[Records from a data source]
[Start of section]
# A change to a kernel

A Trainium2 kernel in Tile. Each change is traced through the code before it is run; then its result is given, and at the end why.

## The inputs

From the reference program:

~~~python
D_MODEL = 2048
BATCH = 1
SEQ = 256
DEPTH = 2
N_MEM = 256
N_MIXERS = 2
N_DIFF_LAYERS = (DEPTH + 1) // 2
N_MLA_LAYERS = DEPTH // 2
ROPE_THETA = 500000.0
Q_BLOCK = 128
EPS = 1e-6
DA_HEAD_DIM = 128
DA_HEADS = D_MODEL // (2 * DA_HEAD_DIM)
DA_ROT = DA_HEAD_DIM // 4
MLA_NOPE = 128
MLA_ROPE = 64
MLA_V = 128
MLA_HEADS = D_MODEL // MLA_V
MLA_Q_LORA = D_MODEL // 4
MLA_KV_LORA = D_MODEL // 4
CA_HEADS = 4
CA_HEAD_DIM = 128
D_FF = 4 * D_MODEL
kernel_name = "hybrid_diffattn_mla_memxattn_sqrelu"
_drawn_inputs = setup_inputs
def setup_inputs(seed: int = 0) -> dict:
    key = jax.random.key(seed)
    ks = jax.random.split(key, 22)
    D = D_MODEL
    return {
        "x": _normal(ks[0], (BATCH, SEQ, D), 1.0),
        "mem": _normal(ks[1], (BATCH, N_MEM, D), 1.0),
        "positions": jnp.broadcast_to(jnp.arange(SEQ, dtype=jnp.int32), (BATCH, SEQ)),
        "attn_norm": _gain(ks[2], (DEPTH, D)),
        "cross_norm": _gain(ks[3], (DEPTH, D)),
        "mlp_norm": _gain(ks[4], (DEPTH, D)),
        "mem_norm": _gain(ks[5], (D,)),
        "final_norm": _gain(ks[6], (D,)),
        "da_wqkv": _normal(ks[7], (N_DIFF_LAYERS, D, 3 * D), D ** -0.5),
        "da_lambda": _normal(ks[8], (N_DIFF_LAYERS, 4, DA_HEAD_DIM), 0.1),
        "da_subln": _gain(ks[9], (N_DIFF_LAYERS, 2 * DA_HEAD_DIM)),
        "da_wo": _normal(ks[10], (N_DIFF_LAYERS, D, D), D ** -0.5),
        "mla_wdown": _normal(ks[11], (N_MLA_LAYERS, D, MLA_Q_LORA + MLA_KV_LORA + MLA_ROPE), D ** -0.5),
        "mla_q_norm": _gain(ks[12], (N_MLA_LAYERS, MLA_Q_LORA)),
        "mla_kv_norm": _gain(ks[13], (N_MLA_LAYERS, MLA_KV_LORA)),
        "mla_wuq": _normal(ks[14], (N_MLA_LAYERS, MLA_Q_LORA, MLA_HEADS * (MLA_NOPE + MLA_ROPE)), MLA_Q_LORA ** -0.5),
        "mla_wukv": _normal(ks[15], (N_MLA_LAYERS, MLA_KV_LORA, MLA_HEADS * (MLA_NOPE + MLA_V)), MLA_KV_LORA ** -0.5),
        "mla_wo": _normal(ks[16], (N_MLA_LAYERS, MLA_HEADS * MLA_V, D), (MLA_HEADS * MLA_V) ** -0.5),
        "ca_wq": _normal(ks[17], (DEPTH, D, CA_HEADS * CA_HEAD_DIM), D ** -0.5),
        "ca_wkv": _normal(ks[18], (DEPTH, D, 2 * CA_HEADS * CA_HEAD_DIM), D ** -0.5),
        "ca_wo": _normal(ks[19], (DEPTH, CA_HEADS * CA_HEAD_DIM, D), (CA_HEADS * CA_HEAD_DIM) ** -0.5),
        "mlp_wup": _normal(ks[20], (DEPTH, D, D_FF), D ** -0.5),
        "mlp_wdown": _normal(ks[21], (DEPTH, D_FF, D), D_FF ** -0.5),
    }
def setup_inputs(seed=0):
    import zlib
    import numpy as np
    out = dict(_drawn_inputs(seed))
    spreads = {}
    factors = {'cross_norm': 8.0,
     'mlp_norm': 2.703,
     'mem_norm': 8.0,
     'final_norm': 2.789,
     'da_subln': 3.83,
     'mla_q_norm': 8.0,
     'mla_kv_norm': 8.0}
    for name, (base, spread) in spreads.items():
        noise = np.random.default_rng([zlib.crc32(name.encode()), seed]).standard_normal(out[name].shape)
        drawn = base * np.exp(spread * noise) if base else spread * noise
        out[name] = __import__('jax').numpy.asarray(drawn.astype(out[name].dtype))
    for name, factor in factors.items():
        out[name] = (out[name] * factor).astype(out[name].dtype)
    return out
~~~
[End of section]
[Start of section]
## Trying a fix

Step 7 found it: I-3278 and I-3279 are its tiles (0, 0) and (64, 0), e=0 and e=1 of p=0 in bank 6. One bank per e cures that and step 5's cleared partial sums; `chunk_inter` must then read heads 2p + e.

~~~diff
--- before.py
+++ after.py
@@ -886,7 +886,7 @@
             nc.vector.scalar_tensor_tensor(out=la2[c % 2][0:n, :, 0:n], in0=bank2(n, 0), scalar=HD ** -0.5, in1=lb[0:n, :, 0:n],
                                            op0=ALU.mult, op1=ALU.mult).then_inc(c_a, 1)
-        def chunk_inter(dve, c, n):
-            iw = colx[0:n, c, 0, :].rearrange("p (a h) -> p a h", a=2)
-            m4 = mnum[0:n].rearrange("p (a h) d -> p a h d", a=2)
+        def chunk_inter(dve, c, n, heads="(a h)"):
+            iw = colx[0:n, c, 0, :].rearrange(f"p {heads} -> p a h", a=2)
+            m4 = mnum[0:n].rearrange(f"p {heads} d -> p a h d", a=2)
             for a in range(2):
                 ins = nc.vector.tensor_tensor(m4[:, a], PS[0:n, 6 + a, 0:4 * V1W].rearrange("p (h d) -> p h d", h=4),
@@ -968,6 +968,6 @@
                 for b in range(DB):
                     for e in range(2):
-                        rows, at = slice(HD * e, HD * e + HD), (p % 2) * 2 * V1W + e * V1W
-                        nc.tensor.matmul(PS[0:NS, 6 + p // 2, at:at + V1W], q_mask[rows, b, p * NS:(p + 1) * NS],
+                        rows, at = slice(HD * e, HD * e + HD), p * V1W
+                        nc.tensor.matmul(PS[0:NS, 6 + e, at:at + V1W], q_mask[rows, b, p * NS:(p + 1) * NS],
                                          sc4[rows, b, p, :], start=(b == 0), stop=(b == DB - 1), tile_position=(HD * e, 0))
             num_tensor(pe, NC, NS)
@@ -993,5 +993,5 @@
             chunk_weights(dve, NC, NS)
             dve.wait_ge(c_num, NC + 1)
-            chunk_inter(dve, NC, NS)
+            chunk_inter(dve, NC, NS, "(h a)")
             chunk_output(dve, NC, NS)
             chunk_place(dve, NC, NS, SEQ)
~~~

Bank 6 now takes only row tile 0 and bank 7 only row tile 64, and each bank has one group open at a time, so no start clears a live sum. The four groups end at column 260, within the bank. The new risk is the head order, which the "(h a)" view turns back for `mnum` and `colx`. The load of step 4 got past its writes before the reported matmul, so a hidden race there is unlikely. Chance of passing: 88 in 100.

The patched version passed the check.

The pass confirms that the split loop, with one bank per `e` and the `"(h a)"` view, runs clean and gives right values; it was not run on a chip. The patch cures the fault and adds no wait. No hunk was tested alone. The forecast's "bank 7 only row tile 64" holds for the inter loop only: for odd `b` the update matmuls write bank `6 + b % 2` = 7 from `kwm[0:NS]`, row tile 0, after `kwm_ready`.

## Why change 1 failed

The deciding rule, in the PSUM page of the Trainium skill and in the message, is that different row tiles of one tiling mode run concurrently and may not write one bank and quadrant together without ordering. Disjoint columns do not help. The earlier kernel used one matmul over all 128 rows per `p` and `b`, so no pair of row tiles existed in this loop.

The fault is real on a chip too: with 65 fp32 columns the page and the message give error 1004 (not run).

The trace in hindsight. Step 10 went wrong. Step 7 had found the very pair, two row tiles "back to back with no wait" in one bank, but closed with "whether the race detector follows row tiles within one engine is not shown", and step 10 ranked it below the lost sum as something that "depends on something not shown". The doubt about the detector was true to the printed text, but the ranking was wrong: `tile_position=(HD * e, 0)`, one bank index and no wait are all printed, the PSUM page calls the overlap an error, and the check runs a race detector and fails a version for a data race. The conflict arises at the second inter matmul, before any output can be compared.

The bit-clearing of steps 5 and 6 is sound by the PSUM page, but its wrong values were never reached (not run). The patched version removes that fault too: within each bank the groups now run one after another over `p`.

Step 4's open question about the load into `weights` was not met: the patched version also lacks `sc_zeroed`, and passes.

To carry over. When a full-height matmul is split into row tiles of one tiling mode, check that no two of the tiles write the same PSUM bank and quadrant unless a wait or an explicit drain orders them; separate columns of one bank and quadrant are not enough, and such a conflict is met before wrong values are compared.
[End of section]
(TASK ITEM) All lines above from the one with "# A change to a kernel" to the one with "(N_MLA_LAYERS, MLA_Q_LORA, MLA_HEADS", inclusive, should be copied exactly, and no other lines.

(THE COMPLETED TASK)
# A change to a kernel

A Trainium2 kernel in Tile. Each change is traced through the code before it is run; then its result is given, and at the end why.

## The inputs

From the reference program:

~~~python
D_MODEL = 2048
BATCH = 1
SEQ = 256
DEPTH = 2
N_MEM = 256
N_MIXERS = 2
N_DIFF_LAYERS = (DEPTH + 1) // 2
N_MLA_LAYERS = DEPTH // 2
ROPE_THETA = 500000.0
Q_BLOCK = 128
EPS = 1e-6
DA_HEAD_DIM = 128
DA_HEADS = D_MODEL // (2 * DA_HEAD_DIM)
DA_ROT = DA_HEAD_DIM // 4
MLA_NOPE = 128
MLA_ROPE = 64
MLA_V = 128
MLA_HEADS = D_MODEL // MLA_V
MLA_Q_LORA = D_MODEL // 4
MLA_KV_LORA = D_MODEL // 4
CA_HEADS = 4
CA_HEAD_DIM = 128
D_FF = 4 * D_MODEL
kernel_name = "hybrid_diffattn_mla_memxattn_sqrelu"
_drawn_inputs = setup_inputs
def setup_inputs(seed: int = 0) -> dict:
    key = jax.random.key(seed)
    ks = jax.random.split(key, 22)
    D = D_MODEL
    return {
        "x": _normal(ks[0], (BATCH, SEQ, D), 1.0),
        "mem": _normal(ks[1], (BATCH, N_MEM, D), 1.0),
        "positions": jnp.broadcast_to(jnp.arange(SEQ, dtype=jnp.int32), (BATCH, SEQ)),
        "attn_norm": _gain(ks[2], (DEPTH, D)),
        "cross_norm": _gain(ks[3], (DEPTH, D)),
        "mlp_norm": _gain(ks[4], (DEPTH, D)),
        "mem_norm": _gain(ks[5], (D,)),
        "final_norm": _gain(ks[6], (D,)),
        "da_wqkv": _normal(ks[7], (N_DIFF_LAYERS, D, 3 * D), D ** -0.5),
        "da_lambda": _normal(ks[8], (N_DIFF_LAYERS, 4, DA_HEAD_DIM), 0.1),
        "da_subln": _gain(ks[9], (N_DIFF_LAYERS, 2 * DA_HEAD_DIM)),
        "da_wo": _normal(ks[10], (N_DIFF_LAYERS, D, D), D ** -0.5),
        "mla_wdown": _normal(ks[11], (N_MLA_LAYERS, D, MLA_Q_LORA + MLA_KV_LORA + MLA_ROPE), D ** -0.5),
        "mla_q_norm": _gain(ks[12], (N_MLA_LAYERS, MLA_Q_LORA)),
        "mla_kv_norm": _gain(ks[13], (N_MLA_LAYERS, MLA_KV_LORA)),
        "mla_wuq": _normal(ks[14], (N_MLA_LAYERS, MLA_Q_LORA, MLA_HEADS * (MLA_NOPE + MLA_ROPE)), MLA_Q_LORA ** -0.5),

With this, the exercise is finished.